Items from a data source:
■ ■ ■ ■ ■ ■ ■
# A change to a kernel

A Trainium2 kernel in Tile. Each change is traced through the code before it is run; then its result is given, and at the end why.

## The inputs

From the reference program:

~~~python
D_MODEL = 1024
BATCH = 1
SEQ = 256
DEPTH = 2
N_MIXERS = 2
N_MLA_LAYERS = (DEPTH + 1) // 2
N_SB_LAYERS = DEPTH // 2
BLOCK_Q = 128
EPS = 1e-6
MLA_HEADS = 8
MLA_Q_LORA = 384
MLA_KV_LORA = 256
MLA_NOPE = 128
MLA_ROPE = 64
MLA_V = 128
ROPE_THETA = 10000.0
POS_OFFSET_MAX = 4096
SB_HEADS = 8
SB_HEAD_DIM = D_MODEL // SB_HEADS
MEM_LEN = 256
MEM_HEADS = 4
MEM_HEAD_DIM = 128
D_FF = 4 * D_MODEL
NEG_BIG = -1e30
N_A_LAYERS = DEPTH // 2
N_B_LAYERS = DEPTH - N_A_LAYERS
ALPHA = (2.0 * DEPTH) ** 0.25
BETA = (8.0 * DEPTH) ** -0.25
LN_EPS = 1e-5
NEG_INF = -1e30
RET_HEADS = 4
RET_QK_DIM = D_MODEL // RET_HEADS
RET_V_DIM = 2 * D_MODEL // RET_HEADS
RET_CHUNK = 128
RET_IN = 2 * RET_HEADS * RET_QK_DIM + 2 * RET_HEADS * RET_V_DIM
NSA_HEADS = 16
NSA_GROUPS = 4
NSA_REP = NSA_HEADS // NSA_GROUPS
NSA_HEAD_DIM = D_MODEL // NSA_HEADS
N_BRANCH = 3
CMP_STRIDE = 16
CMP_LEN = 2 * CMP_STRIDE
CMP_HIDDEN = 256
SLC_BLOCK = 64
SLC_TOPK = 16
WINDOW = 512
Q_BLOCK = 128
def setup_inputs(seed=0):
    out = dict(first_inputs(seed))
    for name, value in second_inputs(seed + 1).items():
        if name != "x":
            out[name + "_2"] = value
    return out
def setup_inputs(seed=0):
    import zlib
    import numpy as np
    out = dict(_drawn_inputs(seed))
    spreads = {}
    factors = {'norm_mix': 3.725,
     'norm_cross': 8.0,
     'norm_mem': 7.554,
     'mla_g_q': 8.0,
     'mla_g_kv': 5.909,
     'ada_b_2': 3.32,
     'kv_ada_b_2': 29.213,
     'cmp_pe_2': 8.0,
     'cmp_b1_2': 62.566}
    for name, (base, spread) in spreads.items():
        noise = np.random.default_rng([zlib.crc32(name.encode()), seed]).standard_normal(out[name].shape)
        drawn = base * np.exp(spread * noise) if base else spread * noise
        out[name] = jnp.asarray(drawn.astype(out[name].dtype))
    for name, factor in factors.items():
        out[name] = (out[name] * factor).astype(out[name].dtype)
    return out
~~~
■ ■ ■ ■ ■ ■ ■
- _WHAT IS NEEDED_: Given the entries above, say how many lines include the word "name", and write nothing besides the number.

- _EXERCISE ANSWER_: 8